> **Exercise**: Return the data exactly, but only from the line containing "out = dict(_drawn_inputs(seed))" through its last line.

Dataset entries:

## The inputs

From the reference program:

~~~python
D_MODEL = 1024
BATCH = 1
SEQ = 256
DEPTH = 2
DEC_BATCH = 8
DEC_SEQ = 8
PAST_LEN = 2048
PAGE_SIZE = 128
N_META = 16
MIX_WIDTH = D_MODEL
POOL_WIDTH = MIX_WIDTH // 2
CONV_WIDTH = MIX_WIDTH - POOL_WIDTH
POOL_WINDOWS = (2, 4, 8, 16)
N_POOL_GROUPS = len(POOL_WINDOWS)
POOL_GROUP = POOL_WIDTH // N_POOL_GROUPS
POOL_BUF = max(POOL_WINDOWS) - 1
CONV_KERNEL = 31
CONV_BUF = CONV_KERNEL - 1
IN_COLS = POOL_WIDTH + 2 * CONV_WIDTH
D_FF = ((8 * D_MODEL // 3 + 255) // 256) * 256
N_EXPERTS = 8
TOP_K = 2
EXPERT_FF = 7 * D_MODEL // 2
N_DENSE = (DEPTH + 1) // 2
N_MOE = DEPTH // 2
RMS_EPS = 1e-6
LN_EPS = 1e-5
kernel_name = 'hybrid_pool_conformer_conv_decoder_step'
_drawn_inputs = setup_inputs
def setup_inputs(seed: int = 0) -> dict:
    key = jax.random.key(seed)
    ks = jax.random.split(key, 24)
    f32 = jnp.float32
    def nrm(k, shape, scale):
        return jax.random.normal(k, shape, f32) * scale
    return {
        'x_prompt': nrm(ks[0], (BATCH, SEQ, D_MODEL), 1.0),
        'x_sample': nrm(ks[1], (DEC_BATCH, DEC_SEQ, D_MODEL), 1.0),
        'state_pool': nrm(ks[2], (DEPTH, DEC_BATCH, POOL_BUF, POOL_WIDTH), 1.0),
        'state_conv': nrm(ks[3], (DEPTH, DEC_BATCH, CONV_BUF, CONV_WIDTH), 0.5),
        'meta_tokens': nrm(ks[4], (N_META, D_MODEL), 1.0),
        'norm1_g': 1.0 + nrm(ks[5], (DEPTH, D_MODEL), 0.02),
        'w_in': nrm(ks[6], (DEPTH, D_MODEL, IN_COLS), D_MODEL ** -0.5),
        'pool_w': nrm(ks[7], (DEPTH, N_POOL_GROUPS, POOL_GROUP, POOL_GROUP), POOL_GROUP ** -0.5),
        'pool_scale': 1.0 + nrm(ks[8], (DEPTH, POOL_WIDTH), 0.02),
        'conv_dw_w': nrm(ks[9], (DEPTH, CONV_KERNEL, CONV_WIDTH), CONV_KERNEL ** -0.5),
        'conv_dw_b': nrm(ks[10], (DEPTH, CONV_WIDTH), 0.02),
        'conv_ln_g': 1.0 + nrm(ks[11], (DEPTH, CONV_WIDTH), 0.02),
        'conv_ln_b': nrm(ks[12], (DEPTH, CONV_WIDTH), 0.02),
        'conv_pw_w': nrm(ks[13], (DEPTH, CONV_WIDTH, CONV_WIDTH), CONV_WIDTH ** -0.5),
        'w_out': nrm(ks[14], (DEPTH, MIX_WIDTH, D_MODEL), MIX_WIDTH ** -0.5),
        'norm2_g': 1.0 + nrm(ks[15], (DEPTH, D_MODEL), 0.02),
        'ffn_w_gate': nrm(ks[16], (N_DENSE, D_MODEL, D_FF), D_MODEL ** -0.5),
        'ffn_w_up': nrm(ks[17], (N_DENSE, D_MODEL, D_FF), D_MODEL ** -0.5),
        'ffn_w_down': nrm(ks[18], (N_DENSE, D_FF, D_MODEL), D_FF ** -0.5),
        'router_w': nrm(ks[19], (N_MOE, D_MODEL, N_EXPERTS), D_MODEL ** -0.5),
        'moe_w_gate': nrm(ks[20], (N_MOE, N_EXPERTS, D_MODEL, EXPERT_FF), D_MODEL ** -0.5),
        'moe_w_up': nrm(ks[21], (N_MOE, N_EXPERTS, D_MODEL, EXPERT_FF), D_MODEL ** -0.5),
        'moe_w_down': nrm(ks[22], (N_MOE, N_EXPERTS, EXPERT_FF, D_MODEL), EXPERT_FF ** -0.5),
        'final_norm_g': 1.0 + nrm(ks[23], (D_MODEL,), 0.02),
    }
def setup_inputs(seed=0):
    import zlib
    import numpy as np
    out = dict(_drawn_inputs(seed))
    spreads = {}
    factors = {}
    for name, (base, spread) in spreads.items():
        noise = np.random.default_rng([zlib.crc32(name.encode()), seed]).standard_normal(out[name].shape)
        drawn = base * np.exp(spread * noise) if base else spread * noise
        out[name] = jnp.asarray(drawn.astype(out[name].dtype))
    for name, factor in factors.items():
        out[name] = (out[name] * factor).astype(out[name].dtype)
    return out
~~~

> **Solved problem**:
    out = dict(_drawn_inputs(seed))
    spreads = {}
    factors = {}
    for name, (base, spread) in spreads.items():
        noise = np.random.default_rng([zlib.crc32(name.encode()), seed]).standard_normal(out[name].shape)
        drawn = base * np.exp(spread * noise) if base else spread * noise
        out[name] = jnp.asarray(drawn.astype(out[name].dtype))
    for name, factor in factors.items():
        out[name] = (out[name] * factor).astype(out[name].dtype)
    return out
~~~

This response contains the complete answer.